WORK REQUEST:
Starting with the line that contains "out = dict(_drawn_inputs(seed))" and stopping after the line that contains "for name, (base, spread)", return each line below exactly as written, with no others.

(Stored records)
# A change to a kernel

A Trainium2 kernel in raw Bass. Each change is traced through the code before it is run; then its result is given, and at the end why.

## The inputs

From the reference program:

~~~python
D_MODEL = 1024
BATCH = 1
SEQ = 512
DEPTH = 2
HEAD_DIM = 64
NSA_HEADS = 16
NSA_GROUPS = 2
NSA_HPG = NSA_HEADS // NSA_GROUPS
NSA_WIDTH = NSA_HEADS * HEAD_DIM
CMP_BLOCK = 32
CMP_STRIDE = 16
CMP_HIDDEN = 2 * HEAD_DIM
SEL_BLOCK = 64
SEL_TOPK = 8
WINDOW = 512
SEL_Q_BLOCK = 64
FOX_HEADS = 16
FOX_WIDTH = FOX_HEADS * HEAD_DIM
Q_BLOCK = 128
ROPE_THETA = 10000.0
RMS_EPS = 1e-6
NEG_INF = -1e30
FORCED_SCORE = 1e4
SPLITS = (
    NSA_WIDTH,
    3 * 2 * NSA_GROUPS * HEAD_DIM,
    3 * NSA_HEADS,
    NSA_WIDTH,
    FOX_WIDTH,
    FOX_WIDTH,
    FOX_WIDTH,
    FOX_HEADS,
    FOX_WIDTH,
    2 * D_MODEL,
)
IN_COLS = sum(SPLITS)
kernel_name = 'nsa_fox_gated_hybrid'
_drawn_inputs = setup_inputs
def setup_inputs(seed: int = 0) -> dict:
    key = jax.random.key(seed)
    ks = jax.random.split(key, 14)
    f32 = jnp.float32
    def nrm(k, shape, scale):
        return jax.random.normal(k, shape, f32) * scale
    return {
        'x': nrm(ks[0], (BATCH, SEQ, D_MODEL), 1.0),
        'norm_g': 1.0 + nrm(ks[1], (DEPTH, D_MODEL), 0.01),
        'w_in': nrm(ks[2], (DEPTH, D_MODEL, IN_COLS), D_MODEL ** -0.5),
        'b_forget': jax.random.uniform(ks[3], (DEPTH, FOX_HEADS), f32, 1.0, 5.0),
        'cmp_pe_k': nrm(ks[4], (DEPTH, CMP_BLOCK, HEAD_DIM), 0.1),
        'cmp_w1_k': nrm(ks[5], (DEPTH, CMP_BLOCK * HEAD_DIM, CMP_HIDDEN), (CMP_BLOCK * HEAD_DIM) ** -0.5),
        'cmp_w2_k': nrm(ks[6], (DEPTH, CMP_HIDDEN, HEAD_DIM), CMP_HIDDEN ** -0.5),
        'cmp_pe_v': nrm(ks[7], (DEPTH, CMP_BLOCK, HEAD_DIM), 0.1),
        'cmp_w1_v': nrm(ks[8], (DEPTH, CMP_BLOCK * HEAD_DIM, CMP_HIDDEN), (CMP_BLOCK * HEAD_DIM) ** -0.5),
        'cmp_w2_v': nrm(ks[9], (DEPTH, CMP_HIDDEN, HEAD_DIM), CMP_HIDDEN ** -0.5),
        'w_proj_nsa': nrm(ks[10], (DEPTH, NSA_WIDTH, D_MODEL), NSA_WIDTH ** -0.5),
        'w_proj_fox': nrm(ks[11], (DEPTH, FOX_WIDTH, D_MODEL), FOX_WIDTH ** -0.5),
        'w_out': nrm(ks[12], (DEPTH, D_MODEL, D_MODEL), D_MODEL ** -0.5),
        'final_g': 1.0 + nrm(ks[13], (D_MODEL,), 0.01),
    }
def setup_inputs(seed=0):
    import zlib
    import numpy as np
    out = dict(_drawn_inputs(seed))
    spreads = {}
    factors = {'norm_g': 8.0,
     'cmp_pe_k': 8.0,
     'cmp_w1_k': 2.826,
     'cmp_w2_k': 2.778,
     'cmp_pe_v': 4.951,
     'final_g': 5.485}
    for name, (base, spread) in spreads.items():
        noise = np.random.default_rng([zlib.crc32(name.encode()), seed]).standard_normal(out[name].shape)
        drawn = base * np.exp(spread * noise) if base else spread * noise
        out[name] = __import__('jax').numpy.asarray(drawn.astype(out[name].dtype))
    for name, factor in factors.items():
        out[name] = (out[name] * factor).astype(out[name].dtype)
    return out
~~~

RESPONSE BOX:
    out = dict(_drawn_inputs(seed))
    spreads = {}
    factors = {'norm_g': 8.0,
     'cmp_pe_k': 8.0,
     'cmp_w1_k': 2.826,
     'cmp_w2_k': 2.778,
     'cmp_pe_v': 4.951,
     'final_g': 5.485}
    for name, (base, spread) in spreads.items():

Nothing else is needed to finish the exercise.